Whenever the string "room" turns up in a line of the data below, copy that line.

BEGIN

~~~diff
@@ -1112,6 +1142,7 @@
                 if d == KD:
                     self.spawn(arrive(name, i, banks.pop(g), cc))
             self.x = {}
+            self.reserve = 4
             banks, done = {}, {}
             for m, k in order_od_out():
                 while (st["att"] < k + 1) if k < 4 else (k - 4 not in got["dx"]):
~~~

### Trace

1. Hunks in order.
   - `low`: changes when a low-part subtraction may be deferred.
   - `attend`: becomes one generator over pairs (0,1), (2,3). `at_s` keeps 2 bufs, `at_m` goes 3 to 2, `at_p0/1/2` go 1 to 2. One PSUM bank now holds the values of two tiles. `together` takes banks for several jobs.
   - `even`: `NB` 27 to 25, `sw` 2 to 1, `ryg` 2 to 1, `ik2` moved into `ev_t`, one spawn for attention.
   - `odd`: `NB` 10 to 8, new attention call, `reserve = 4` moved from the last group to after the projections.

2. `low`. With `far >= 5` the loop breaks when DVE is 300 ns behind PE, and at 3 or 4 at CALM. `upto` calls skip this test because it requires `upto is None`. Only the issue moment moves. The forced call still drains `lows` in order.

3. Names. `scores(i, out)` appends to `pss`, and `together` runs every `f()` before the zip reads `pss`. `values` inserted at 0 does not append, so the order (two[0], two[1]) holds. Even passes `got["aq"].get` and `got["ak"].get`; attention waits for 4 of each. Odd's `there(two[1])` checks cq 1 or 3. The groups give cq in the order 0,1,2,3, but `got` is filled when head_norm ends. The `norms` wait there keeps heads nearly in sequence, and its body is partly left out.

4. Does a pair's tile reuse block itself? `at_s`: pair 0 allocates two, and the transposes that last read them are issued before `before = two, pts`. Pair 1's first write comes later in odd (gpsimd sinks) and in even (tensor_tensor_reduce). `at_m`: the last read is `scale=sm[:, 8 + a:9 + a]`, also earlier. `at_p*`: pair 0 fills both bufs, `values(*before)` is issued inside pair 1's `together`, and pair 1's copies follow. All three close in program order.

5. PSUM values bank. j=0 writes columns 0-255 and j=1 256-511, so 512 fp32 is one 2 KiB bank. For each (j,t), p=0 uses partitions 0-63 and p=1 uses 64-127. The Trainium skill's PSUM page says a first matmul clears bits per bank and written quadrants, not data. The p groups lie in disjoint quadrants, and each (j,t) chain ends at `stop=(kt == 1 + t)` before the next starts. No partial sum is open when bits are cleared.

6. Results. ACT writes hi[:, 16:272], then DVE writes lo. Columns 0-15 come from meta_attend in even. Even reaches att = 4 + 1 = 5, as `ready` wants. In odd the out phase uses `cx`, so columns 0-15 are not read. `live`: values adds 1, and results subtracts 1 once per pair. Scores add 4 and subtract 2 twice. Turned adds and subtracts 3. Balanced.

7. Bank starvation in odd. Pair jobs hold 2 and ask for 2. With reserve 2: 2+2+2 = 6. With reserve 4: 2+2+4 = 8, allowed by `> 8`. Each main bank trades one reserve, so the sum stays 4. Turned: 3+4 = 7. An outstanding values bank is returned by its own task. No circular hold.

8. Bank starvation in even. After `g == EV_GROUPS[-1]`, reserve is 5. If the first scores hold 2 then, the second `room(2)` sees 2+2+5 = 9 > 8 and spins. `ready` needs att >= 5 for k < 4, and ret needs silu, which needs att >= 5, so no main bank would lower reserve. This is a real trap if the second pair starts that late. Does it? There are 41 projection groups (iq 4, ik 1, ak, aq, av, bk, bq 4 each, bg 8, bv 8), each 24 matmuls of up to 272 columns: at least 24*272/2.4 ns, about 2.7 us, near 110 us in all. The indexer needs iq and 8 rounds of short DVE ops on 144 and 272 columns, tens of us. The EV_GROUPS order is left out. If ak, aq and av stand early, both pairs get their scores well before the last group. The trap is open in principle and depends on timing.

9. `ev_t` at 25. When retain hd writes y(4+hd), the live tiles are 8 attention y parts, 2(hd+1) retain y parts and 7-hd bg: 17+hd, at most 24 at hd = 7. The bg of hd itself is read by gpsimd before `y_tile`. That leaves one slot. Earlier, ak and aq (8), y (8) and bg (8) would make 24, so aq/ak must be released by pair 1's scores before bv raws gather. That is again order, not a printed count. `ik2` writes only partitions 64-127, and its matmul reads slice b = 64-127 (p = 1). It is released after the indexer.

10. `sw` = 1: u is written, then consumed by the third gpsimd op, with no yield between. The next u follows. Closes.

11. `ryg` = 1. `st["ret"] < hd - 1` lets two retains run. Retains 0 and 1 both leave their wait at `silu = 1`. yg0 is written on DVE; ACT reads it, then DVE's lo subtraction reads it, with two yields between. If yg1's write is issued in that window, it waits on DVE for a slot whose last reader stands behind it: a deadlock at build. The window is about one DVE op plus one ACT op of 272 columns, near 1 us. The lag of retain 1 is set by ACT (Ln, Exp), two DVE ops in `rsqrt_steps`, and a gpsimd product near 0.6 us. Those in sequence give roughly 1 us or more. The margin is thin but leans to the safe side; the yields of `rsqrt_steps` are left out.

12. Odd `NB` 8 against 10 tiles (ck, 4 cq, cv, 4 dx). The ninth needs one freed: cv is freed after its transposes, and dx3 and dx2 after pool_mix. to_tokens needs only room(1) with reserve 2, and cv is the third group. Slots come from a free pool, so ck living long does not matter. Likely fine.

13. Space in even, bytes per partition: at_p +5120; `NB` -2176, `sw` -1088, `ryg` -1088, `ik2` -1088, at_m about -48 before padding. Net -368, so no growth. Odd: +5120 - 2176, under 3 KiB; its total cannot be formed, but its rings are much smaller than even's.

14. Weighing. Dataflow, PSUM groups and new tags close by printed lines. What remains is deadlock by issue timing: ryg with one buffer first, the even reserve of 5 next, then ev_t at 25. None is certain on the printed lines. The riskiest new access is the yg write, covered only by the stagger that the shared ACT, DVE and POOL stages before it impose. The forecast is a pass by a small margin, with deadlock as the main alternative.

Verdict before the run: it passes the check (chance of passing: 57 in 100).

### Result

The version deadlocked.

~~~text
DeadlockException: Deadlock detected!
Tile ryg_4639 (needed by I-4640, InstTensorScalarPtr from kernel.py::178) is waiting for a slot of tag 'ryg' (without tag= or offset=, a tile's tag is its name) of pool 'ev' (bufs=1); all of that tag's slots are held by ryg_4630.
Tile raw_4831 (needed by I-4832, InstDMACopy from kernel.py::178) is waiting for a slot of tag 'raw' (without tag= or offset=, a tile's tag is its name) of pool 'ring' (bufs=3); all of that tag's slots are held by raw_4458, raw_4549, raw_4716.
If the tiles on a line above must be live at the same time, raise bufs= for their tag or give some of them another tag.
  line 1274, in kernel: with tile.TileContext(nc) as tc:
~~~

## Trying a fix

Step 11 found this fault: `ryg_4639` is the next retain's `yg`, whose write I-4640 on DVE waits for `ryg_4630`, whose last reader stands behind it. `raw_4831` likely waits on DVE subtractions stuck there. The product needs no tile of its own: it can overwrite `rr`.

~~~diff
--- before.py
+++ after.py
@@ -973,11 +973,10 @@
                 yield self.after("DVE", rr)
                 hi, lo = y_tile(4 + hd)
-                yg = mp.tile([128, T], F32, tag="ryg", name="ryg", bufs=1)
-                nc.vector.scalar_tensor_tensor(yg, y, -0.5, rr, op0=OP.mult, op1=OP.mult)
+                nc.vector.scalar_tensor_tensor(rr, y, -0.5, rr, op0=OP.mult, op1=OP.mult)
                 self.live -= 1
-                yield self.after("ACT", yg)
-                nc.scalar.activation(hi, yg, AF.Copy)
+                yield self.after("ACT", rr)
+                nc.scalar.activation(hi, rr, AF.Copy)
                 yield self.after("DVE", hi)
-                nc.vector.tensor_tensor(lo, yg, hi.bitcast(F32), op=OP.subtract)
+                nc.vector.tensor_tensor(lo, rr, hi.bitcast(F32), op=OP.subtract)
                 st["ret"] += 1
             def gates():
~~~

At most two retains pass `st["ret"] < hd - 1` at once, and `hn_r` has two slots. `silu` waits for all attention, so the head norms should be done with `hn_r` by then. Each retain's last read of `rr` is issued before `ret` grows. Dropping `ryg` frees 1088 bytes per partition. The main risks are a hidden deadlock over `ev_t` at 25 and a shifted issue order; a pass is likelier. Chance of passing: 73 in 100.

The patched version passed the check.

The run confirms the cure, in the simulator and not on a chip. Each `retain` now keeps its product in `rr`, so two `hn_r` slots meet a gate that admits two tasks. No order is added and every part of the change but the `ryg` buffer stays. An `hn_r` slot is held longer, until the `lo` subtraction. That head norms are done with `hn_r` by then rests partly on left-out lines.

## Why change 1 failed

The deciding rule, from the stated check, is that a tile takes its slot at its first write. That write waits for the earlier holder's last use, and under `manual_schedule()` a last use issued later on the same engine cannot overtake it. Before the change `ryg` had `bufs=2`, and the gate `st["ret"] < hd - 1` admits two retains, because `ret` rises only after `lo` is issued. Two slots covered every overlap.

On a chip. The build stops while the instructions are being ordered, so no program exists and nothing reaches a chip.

END

* Expected answer
8. Bank starvation in even. After `g == EV_GROUPS[-1]`, reserve is 5. If the first scores hold 2 then, the second `room(2)` sees 2+2+5 = 9 > 8 and spins. `ready` needs att >= 5 for k < 4, and ret needs silu, which needs att >= 5, so no main bank would lower reserve. This is a real trap if the second pair starts that late. Does it? There are 41 projection groups (iq 4, ik 1, ak, aq, av, bk, bq 4 each, bg 8, bv 8), each 24 matmuls of up to 272 columns: at least 24*272/2.4 ns, about 2.7 us, near 110 us in all. The indexer needs iq and 8 rounds of short DVE ops on 144 and 272 columns, tens of us. The EV_GROUPS order is left out. If ak, aq and av stand early, both pairs get their scores well before the last group. The trap is open in principle and depends on timing.
12. Odd `NB` 8 against 10 tiles (ck, 4 cq, cv, 4 dx). The ninth needs one freed: cv is freed after its transposes, and dx3 and dx2 after pool_mix. to_tokens needs only room(1) with reserve 2, and cv is the third group. Slots come from a free pool, so ck living long does not matter. Likely fine.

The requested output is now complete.